[Problem to solve] Pick each line containing "experts" out of the records.

[Provided records]
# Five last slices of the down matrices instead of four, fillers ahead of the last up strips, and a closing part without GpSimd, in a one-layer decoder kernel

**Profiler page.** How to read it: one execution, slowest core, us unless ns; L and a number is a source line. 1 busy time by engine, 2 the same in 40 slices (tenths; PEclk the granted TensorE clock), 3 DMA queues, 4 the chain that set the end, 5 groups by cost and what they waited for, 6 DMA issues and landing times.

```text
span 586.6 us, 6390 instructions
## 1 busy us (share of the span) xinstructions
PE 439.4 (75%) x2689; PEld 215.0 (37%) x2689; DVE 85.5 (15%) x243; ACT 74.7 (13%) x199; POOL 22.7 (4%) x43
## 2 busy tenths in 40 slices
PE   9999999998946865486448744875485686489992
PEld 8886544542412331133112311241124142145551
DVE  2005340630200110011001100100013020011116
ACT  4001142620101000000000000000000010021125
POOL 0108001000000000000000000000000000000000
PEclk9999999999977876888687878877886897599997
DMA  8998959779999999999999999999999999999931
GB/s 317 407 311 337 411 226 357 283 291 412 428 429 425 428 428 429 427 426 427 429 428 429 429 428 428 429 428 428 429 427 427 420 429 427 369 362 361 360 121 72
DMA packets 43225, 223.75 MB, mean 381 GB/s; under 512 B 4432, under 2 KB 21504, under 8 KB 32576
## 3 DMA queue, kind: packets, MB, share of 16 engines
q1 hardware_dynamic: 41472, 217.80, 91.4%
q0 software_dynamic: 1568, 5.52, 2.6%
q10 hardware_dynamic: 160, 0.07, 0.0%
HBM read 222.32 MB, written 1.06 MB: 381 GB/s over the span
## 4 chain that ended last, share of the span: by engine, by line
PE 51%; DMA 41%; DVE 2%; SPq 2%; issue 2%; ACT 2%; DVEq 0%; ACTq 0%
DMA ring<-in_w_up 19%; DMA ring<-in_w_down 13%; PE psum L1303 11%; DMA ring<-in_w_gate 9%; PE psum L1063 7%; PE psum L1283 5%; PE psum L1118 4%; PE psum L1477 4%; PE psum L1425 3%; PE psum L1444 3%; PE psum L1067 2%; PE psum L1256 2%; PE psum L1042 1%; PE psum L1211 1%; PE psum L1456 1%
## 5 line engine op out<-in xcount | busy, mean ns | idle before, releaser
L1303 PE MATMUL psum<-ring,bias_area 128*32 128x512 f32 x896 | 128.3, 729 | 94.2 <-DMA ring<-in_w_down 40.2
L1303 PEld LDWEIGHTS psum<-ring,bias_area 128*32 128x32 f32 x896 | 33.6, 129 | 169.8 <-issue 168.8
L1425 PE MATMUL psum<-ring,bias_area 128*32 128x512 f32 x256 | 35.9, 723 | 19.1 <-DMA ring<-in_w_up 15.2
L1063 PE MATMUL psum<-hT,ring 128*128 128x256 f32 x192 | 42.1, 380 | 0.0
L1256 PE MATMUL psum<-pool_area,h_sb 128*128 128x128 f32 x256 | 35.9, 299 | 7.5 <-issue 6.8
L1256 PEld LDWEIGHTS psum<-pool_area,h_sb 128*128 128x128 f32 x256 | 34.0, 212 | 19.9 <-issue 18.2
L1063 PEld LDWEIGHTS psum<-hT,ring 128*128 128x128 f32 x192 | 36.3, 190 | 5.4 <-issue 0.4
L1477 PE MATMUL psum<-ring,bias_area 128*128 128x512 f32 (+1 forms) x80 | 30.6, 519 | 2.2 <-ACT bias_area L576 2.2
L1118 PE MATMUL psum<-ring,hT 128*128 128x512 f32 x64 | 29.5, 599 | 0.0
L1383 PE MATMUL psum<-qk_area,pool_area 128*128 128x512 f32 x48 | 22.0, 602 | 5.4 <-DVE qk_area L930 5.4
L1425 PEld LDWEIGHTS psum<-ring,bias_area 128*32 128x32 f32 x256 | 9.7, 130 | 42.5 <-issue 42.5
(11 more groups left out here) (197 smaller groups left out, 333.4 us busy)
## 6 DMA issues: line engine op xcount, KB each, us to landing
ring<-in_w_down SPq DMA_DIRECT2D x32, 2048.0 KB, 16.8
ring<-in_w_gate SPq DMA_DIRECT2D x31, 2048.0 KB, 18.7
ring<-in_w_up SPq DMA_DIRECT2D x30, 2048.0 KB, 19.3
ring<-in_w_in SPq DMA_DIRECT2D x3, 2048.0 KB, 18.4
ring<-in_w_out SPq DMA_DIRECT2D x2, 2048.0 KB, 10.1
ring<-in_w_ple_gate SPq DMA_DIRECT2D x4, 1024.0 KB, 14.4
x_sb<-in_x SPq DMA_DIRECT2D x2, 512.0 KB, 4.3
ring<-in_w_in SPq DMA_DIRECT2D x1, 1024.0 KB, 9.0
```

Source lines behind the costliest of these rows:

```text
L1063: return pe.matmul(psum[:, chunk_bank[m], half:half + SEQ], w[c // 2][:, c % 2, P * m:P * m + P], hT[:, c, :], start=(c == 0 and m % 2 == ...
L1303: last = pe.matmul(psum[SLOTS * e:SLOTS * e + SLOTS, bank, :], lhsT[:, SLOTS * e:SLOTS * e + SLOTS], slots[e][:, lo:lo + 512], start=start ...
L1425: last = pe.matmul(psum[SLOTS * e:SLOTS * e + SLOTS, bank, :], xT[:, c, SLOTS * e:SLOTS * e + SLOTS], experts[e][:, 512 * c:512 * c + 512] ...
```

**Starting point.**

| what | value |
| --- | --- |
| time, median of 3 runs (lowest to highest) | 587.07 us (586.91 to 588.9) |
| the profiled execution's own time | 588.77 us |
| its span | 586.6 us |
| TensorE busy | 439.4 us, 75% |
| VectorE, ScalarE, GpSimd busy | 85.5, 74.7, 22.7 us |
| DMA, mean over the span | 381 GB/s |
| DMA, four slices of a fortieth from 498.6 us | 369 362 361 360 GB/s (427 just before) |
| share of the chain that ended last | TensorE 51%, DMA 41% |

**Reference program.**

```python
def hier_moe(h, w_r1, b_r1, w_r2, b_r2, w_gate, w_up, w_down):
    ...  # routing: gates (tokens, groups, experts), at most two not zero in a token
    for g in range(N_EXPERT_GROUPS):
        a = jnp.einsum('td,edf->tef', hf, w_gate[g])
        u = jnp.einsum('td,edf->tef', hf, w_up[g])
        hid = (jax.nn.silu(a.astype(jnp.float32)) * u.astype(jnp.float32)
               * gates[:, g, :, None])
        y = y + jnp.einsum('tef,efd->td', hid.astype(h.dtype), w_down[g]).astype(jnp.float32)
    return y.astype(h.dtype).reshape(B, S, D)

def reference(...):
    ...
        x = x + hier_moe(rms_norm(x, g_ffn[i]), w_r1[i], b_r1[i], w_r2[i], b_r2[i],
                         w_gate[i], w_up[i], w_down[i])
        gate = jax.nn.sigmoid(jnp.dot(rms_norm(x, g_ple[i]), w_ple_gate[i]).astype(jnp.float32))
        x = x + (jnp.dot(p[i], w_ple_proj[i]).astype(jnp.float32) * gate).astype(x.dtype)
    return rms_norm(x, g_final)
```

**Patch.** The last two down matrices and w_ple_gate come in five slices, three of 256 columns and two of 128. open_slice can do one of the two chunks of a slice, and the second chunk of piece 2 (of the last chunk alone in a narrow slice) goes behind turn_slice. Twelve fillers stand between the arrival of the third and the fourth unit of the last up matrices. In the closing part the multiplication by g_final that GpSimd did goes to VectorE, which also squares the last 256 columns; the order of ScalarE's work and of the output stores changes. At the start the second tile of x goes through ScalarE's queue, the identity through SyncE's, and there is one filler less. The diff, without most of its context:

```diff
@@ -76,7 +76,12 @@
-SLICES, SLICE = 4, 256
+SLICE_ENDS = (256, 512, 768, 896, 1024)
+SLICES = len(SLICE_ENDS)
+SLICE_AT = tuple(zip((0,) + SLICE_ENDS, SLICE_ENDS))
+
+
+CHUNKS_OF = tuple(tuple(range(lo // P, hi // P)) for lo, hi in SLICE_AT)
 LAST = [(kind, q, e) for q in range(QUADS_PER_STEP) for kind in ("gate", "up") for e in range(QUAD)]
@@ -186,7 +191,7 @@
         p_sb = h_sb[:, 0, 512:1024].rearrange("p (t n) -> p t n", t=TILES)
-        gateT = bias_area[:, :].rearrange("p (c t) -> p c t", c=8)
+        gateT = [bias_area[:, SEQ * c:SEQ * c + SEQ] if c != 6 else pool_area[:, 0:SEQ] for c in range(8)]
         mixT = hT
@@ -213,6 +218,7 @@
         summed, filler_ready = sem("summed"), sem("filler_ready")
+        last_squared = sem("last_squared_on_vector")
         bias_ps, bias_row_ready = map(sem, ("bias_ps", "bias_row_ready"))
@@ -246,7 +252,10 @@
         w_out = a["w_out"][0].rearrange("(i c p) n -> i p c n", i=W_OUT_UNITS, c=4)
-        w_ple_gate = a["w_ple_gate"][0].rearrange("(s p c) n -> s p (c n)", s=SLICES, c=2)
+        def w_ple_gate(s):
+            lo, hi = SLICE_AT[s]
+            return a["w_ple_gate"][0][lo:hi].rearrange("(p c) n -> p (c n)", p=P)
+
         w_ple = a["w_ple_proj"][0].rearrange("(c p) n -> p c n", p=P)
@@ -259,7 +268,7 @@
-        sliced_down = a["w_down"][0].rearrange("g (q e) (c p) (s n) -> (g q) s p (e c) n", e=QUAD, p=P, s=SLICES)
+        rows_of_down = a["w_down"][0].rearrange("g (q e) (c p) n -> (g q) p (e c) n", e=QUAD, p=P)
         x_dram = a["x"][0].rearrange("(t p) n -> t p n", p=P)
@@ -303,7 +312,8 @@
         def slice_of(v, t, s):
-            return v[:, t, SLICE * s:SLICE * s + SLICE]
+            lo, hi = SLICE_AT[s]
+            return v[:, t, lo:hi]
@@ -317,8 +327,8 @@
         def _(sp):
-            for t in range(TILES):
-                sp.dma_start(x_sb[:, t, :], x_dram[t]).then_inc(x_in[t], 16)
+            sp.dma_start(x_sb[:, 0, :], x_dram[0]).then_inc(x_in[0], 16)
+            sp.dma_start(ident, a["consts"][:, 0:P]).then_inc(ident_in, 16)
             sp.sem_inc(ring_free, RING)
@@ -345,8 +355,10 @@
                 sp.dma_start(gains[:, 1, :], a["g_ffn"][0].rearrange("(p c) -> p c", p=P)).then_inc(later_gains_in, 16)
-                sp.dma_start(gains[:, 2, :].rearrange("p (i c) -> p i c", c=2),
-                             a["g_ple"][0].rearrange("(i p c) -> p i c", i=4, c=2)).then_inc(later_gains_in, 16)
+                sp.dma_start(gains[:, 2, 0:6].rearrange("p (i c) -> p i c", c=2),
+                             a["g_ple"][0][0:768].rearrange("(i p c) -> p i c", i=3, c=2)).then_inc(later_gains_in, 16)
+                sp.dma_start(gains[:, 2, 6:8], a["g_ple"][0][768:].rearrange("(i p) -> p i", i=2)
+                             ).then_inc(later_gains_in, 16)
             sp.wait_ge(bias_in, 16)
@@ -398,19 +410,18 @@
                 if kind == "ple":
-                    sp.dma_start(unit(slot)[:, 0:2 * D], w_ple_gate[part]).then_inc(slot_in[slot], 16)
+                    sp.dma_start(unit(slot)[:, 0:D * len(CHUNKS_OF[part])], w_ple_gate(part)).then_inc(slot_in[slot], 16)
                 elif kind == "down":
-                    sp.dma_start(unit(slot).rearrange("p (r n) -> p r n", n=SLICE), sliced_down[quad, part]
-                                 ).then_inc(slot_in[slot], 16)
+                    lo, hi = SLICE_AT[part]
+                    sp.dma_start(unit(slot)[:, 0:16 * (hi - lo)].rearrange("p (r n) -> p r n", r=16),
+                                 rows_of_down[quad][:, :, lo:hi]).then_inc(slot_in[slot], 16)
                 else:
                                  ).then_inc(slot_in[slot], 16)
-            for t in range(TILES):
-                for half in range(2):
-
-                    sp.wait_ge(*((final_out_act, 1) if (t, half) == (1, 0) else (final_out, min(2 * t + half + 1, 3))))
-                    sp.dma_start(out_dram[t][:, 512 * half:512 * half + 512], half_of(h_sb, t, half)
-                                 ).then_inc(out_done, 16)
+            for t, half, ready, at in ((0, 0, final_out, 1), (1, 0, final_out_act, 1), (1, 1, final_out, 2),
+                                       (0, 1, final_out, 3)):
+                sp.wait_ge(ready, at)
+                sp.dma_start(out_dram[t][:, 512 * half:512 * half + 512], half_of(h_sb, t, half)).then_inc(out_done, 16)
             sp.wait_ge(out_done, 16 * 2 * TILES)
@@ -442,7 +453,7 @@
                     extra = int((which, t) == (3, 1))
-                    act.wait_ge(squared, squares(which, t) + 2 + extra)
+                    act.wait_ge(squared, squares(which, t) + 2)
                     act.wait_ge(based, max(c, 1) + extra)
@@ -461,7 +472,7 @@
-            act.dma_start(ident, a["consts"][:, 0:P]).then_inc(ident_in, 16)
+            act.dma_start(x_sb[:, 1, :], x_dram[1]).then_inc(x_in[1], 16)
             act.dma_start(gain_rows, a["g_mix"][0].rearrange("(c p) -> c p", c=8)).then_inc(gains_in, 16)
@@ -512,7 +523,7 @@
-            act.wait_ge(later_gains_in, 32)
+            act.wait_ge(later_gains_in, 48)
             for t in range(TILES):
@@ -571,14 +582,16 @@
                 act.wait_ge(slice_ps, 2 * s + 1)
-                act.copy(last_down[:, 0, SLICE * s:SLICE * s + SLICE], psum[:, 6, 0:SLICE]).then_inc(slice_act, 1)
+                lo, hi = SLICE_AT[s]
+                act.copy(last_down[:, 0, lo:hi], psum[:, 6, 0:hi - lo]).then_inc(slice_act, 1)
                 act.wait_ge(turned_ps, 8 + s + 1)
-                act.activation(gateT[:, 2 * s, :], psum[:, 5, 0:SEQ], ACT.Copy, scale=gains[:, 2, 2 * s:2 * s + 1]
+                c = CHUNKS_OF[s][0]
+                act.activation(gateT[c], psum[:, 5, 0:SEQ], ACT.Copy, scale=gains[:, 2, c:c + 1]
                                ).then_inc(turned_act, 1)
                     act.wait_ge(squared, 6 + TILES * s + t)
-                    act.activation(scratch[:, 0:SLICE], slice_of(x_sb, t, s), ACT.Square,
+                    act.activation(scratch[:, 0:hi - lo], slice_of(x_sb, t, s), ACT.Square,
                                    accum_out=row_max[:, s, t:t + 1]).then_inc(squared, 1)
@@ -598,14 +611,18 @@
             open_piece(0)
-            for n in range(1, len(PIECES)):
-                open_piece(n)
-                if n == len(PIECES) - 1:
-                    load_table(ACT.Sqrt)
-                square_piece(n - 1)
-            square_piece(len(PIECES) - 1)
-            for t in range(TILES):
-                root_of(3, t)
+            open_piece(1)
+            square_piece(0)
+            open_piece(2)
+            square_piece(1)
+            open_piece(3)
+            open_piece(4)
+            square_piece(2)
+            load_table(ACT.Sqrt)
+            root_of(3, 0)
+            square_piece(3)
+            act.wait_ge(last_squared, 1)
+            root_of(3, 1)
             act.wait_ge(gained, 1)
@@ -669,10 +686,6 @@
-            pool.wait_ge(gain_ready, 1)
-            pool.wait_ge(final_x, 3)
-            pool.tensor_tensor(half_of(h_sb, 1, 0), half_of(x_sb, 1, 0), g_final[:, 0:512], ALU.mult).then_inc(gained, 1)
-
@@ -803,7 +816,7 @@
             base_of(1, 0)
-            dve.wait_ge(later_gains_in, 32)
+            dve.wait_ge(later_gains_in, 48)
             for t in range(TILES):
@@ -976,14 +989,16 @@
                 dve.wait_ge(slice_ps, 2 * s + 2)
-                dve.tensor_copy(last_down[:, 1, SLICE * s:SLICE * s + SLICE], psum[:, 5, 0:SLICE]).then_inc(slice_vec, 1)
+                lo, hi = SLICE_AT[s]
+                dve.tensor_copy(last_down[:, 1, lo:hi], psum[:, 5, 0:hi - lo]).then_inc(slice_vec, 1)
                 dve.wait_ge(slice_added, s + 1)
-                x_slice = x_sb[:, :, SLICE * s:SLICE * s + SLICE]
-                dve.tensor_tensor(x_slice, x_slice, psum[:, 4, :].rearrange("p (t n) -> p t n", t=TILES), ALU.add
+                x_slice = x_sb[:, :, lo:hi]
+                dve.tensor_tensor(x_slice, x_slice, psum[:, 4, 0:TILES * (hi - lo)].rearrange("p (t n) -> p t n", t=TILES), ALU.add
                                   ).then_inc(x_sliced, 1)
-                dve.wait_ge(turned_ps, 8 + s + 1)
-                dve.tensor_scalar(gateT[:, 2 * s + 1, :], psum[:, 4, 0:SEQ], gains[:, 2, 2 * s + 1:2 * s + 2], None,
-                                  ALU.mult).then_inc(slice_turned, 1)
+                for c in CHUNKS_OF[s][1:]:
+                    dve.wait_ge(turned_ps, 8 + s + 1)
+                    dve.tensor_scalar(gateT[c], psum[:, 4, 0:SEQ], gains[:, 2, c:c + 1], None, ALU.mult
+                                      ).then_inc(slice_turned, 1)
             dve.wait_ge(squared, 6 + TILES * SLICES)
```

[The answer]
L1425: last = pe.matmul(psum[SLOTS * e:SLOTS * e + SLOTS, bank, :], xT[:, c, SLOTS * e:SLOTS * e + SLOTS], experts[e][:, 512 * c:512 * c + 512] ...
    ...  # routing: gates (tokens, groups, experts), at most two not zero in a token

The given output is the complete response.